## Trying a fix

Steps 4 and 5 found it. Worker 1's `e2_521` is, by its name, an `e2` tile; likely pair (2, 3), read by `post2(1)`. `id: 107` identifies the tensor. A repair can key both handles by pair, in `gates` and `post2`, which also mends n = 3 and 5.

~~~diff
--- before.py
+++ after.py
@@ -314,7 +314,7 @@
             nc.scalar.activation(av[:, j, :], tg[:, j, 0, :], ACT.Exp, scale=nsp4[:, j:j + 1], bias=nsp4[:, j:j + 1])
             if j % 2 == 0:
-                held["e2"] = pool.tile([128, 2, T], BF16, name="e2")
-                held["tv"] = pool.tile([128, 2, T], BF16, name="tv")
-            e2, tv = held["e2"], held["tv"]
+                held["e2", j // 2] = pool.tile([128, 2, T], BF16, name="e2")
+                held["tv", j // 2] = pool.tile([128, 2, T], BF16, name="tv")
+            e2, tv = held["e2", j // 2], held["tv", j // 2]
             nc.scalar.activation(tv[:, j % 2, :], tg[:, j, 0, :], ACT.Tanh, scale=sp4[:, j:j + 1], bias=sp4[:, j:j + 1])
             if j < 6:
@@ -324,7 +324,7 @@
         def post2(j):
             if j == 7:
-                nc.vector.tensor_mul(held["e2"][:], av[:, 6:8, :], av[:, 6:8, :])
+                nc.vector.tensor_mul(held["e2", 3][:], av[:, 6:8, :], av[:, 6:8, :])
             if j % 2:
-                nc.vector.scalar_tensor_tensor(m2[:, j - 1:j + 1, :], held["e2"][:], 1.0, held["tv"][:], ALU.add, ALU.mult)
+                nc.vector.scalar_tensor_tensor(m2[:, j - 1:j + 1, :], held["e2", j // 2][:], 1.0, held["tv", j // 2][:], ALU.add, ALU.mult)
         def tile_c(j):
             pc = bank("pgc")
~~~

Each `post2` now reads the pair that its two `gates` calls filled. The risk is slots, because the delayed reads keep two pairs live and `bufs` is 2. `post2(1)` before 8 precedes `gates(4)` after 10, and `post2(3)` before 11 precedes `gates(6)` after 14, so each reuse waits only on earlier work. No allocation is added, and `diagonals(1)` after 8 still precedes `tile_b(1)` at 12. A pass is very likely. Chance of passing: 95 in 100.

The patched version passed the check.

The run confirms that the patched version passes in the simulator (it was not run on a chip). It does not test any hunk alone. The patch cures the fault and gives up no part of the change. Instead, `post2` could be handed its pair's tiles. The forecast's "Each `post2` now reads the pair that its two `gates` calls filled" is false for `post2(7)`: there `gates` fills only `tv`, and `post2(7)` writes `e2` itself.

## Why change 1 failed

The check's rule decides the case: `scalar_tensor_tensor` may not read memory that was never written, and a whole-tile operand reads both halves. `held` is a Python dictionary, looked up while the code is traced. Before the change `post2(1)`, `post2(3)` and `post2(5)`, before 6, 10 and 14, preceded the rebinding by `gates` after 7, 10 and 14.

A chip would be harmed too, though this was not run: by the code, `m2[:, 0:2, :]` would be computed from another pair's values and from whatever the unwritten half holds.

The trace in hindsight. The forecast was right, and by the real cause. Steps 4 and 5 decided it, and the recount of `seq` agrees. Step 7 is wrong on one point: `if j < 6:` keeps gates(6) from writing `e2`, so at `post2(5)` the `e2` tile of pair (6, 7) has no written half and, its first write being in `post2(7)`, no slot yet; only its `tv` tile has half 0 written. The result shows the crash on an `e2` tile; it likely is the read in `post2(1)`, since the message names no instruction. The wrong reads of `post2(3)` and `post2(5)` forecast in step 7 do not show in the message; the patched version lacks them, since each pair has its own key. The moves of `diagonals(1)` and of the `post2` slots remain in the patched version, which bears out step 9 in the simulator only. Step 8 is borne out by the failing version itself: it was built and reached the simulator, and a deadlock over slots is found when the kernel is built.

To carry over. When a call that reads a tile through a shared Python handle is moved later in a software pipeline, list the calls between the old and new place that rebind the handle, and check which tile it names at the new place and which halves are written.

• Goal of the exercise
From the data above, copy out every line with the string "bias" in it.

• Reply
             nc.scalar.activation(av[:, j, :], tg[:, j, 0, :], ACT.Exp, scale=nsp4[:, j:j + 1], bias=nsp4[:, j:j + 1])
             nc.scalar.activation(tv[:, j % 2, :], tg[:, j, 0, :], ACT.Tanh, scale=sp4[:, j:j + 1], bias=sp4[:, j:j + 1])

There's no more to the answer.